**Assignment:** Filter the entries below down to the lines that hold "four".

Collected data:
++++++++++
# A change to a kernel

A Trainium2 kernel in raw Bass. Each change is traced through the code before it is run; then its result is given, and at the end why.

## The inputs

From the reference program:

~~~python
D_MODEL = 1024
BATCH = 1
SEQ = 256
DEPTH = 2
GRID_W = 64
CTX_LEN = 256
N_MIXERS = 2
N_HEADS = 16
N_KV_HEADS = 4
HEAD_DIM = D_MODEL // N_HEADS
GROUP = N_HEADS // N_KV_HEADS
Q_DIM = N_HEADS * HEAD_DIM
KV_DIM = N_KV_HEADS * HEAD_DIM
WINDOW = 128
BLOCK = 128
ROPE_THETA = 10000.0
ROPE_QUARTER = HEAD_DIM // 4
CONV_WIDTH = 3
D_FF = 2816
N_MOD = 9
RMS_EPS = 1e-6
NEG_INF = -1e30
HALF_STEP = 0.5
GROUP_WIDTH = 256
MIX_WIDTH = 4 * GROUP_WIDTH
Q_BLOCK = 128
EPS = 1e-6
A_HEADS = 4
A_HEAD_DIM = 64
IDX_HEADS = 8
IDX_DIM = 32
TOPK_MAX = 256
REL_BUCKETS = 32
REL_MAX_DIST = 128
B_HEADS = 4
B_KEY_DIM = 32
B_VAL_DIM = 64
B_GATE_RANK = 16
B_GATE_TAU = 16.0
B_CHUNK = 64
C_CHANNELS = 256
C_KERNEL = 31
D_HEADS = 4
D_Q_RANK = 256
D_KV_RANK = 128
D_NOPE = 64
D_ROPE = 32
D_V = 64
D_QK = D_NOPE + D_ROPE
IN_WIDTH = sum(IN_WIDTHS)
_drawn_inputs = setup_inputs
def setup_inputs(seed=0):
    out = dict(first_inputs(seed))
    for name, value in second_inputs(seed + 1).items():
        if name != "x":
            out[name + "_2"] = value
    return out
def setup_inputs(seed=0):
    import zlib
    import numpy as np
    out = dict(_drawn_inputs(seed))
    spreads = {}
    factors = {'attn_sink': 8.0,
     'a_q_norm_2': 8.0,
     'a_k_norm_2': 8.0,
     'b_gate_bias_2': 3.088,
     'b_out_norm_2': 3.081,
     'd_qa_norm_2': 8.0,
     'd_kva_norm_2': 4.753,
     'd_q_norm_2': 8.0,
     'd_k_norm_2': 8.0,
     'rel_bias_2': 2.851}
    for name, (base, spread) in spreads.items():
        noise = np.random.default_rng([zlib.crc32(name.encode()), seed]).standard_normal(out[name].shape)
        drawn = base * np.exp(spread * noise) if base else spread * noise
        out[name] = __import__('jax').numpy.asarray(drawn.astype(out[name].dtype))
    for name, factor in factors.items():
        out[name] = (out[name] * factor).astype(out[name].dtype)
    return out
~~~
++++++++++
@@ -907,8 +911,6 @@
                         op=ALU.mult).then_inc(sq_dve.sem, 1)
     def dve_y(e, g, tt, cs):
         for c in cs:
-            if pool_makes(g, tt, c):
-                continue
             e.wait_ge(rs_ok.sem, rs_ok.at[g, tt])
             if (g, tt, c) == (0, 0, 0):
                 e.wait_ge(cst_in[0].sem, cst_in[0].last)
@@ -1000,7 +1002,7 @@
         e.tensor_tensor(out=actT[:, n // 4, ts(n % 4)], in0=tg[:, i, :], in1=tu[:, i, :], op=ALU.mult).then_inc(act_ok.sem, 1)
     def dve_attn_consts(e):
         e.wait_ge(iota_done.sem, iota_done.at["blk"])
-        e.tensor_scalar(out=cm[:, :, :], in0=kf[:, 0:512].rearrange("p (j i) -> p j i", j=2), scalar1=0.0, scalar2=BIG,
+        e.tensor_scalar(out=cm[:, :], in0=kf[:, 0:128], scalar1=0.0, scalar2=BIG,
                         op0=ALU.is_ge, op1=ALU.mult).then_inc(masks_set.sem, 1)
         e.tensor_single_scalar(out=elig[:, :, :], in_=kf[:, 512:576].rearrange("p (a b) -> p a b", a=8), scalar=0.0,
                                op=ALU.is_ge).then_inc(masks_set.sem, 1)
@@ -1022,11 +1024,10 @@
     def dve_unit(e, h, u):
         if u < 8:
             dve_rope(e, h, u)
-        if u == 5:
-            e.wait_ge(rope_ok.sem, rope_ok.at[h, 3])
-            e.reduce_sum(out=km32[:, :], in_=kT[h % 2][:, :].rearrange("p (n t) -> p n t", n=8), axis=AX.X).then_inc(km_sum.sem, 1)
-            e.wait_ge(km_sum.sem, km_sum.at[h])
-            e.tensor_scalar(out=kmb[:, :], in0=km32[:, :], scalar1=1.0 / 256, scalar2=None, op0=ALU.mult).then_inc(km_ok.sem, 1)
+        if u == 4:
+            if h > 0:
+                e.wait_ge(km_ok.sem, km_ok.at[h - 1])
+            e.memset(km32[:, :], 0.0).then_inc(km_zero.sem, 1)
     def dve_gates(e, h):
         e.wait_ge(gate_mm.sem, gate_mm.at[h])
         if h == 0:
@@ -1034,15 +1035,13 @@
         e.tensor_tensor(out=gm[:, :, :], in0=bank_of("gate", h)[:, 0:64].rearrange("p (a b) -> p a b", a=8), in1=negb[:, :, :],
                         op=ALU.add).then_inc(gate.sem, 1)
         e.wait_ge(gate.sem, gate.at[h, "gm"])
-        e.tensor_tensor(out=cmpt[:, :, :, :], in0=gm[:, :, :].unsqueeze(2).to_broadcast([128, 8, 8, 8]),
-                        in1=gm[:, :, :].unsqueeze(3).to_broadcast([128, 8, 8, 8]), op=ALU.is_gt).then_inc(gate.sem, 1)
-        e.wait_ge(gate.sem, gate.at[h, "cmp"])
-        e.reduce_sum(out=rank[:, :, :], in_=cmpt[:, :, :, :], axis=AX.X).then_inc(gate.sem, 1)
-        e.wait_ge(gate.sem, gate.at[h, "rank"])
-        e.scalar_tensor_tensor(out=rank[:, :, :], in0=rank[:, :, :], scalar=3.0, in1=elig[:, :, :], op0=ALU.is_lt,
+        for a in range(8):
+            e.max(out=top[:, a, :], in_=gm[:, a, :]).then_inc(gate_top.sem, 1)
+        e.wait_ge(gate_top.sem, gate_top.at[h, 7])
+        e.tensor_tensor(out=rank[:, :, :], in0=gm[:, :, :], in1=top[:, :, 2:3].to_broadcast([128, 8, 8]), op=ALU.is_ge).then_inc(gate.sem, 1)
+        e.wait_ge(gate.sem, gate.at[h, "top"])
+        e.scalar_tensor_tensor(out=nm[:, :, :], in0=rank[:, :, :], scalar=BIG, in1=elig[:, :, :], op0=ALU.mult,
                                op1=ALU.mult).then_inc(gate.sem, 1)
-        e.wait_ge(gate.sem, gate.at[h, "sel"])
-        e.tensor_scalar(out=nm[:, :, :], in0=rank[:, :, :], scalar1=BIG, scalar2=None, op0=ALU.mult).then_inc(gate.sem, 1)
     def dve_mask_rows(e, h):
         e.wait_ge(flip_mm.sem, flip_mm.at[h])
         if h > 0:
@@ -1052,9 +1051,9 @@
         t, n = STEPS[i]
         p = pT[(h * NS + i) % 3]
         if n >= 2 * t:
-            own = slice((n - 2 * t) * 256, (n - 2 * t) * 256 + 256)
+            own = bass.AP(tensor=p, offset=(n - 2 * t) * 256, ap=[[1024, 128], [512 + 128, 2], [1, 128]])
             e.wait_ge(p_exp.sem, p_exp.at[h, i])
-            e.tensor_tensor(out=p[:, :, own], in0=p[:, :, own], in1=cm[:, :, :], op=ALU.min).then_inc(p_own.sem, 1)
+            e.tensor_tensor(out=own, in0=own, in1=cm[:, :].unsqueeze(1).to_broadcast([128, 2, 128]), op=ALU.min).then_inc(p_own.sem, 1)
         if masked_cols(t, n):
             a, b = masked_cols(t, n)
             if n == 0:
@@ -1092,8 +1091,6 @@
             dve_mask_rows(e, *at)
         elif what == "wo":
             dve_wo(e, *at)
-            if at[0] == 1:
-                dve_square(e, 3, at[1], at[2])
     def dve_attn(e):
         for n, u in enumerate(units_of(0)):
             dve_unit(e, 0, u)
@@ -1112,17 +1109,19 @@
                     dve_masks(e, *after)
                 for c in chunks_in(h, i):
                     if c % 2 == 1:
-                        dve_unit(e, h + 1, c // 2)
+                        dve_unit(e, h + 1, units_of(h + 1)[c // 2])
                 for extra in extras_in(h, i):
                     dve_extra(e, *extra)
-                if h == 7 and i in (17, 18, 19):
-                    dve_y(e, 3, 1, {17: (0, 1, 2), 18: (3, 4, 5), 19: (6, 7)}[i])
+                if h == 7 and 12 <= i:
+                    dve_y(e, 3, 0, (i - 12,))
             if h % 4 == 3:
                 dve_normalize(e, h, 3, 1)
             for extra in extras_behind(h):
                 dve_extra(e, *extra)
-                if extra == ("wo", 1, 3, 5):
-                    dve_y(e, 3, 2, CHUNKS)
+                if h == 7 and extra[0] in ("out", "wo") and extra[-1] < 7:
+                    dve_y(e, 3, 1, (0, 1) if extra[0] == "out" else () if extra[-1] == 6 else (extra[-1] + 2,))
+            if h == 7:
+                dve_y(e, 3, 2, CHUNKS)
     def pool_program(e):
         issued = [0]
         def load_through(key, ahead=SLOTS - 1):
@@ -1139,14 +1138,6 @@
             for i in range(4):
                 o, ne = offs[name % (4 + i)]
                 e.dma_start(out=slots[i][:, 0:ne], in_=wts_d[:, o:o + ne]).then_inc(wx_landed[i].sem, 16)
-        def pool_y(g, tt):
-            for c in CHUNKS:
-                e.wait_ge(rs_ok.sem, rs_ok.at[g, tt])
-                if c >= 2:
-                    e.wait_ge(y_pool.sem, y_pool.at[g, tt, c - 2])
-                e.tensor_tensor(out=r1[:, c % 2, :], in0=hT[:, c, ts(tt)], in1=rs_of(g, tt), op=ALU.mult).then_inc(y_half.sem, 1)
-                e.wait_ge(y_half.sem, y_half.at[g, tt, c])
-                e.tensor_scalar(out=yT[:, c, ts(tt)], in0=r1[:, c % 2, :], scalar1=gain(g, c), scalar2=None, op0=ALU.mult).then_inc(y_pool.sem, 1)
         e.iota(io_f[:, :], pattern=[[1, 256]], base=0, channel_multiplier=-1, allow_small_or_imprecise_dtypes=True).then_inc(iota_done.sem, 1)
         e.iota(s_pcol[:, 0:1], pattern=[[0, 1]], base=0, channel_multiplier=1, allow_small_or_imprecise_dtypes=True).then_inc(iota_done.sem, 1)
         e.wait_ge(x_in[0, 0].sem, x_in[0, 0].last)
++++++++++
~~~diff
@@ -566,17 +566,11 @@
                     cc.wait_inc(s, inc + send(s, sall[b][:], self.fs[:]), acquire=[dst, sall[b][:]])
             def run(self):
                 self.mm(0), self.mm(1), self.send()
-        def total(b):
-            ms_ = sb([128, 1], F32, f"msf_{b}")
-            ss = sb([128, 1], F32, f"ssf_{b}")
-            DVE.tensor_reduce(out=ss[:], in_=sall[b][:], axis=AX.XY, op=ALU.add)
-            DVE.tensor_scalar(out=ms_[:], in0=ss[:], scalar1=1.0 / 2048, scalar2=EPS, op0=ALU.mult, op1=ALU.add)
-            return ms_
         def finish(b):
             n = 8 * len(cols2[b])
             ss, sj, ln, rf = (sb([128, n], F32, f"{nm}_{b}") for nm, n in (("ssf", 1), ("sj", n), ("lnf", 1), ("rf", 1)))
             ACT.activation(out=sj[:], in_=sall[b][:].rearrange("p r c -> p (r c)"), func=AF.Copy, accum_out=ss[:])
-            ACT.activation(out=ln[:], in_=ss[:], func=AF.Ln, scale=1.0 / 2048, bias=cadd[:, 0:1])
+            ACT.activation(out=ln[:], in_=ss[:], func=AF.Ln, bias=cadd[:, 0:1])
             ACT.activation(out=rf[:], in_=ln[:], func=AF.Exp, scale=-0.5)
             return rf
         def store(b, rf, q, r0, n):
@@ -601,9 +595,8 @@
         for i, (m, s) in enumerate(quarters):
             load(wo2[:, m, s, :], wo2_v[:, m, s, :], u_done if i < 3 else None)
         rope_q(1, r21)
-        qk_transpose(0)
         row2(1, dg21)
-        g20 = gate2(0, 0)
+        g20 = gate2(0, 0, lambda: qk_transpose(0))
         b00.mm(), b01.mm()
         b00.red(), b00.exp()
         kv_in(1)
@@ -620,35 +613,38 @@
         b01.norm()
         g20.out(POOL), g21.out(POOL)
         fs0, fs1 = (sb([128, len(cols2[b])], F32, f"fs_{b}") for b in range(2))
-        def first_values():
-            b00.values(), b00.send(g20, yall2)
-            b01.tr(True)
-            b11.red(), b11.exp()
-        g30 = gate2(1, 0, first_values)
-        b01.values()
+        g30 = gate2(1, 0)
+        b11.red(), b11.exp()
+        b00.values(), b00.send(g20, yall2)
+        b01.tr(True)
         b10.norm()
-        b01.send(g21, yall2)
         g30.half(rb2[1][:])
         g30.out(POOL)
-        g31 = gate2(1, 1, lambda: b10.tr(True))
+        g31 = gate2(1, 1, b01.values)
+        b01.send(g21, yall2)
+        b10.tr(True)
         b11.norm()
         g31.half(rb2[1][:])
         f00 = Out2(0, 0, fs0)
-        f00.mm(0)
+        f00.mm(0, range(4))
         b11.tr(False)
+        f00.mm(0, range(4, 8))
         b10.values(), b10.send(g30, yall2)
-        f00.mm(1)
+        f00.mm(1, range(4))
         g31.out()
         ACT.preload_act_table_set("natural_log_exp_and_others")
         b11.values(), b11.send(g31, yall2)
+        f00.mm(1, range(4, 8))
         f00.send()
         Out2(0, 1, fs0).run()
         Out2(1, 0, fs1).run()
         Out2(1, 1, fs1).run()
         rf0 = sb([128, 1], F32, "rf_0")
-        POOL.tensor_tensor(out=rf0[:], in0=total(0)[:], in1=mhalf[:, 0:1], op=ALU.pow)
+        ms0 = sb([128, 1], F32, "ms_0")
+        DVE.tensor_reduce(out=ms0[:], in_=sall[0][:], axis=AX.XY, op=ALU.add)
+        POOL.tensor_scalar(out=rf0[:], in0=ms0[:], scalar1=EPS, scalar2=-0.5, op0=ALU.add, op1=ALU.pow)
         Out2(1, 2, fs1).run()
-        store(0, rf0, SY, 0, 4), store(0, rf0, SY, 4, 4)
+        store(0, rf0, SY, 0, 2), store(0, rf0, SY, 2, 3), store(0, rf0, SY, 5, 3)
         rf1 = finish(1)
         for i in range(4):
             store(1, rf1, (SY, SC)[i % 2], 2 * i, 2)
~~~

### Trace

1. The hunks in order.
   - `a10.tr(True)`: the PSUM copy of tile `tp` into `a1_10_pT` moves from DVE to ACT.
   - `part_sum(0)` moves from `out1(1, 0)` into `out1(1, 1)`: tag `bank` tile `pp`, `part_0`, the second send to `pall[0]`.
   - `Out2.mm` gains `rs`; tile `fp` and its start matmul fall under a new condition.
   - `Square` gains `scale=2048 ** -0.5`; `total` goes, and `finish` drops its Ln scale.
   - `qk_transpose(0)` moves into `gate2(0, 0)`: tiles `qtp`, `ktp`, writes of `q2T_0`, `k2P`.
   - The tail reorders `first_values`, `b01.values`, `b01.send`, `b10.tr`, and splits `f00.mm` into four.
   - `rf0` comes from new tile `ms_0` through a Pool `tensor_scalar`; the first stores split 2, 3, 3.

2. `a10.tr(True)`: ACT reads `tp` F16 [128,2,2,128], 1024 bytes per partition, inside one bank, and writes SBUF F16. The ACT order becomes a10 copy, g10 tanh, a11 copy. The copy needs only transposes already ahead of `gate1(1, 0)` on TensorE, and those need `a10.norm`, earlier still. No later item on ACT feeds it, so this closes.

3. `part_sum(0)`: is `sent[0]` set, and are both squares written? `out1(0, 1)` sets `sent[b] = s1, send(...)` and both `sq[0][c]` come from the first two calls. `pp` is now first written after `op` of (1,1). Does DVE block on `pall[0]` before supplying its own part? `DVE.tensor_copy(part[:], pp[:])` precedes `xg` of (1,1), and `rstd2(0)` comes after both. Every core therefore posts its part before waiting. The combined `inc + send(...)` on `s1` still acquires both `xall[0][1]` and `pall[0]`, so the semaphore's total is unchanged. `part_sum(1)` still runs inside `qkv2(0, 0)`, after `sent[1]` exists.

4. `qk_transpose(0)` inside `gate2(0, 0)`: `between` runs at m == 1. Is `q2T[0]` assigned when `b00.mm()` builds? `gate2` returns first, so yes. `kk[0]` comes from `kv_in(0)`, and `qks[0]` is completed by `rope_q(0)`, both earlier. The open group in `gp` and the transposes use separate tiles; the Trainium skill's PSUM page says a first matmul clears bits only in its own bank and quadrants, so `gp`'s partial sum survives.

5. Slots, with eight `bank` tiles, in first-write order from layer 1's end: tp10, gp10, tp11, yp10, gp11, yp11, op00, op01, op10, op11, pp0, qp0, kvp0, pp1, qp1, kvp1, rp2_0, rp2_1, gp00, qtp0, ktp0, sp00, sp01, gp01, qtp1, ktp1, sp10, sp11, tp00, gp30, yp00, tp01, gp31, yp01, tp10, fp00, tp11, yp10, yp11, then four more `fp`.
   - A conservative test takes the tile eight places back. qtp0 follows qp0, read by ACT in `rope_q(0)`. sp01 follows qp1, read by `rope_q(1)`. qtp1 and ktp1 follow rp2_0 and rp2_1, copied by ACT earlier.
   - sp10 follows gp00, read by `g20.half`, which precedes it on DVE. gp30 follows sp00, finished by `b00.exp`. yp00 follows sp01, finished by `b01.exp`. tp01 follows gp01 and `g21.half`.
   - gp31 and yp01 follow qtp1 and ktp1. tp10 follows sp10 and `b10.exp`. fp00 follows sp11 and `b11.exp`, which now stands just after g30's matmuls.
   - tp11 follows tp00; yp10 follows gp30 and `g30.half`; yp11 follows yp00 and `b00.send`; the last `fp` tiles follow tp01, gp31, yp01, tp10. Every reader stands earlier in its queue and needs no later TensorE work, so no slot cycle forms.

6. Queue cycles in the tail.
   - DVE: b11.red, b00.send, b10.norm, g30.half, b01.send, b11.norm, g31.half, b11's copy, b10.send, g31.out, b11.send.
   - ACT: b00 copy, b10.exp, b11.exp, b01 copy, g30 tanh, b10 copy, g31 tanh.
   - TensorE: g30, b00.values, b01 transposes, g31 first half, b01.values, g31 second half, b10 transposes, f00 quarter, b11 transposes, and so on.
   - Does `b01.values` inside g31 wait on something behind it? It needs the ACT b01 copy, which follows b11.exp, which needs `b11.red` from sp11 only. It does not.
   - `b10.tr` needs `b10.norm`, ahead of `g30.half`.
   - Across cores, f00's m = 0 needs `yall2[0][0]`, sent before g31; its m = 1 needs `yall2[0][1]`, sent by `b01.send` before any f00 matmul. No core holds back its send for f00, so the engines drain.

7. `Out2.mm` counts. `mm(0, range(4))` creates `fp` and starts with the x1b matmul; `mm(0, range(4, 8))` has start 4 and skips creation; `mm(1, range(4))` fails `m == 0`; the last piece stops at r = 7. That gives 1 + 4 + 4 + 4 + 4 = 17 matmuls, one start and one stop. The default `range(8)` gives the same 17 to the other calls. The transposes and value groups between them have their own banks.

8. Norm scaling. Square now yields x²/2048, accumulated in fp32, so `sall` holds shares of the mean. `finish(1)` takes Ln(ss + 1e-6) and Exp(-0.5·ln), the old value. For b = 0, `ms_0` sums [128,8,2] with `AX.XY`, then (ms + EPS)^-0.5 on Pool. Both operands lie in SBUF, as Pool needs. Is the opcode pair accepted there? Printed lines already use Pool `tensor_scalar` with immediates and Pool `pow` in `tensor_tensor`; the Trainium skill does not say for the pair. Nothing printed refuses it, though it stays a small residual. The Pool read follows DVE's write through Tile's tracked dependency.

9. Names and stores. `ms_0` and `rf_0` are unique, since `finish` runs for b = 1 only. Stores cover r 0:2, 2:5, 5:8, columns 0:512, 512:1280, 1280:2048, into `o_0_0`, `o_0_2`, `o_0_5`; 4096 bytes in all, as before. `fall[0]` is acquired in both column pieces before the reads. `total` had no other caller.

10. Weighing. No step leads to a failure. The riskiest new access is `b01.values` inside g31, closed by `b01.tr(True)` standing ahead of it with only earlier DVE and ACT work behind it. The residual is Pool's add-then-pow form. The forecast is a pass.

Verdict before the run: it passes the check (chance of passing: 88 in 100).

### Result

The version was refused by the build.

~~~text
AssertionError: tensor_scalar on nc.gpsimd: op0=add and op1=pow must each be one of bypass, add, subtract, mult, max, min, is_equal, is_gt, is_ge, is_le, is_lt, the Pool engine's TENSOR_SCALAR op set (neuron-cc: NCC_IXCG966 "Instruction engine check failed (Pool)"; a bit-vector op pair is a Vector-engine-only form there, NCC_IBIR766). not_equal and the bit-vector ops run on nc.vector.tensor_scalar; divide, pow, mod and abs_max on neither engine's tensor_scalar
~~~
++++++++++
**Task result:**
   - The tail reorders `first_values`, `b01.values`, `b01.send`, `b10.tr`, and splits `f00.mm` into four.
5. Slots, with eight `bank` tiles, in first-write order from layer 1's end: tp10, gp10, tp11, yp10, gp11, yp11, op00, op01, op10, op11, pp0, qp0, kvp0, pp1, qp1, kvp1, rp2_0, rp2_1, gp00, qtp0, ktp0, sp00, sp01, gp01, qtp1, ktp1, sp10, sp11, tp00, gp30, yp00, tp01, gp31, yp01, tp10, fp00, tp11, yp10, yp11, then four more `fp`.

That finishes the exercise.